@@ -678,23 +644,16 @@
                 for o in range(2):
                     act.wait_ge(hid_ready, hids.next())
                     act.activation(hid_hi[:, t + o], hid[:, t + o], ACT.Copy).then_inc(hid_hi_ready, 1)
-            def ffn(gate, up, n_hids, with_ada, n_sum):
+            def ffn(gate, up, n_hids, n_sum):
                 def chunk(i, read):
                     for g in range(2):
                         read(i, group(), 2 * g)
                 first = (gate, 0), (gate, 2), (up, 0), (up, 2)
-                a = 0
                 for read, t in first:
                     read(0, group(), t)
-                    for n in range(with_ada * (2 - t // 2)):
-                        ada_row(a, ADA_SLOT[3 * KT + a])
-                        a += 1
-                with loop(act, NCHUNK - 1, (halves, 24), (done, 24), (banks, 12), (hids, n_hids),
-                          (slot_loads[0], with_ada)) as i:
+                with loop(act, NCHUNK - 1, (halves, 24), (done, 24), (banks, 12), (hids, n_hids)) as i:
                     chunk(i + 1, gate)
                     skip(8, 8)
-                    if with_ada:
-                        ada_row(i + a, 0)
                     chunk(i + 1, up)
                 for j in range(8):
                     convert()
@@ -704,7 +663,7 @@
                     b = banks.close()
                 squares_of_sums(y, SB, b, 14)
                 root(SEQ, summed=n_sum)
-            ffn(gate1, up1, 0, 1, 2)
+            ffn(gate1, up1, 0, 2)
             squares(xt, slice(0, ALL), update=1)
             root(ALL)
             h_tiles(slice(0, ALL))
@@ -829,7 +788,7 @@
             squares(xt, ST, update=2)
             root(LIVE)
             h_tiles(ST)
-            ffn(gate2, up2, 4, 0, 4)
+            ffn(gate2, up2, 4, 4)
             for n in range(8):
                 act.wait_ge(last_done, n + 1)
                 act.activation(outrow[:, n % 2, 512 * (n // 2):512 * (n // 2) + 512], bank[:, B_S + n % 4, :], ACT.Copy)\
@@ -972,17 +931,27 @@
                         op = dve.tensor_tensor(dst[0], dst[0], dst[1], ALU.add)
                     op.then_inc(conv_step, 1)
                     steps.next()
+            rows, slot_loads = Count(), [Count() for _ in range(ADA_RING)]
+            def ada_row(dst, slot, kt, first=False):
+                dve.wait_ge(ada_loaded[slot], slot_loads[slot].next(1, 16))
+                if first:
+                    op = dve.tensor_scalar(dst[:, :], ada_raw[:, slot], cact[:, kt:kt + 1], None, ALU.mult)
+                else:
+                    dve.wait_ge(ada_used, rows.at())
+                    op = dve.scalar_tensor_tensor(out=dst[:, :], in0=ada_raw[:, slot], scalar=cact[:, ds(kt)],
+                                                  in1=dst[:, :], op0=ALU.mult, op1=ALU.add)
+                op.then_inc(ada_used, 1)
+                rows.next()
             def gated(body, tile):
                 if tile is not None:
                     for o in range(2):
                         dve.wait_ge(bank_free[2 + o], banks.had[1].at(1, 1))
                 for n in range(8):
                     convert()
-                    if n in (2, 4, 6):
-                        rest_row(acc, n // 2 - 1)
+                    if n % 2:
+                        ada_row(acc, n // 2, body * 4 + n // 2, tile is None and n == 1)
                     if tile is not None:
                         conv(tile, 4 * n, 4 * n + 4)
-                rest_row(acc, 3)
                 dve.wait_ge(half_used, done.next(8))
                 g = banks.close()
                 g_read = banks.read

* * *

__ABOUT THIS TASK__. Collect every line above that contains the word "update".

__RESULT OF THIS TASK__.
             squares(xt, slice(0, ALL), update=1)
             squares(xt, ST, update=2)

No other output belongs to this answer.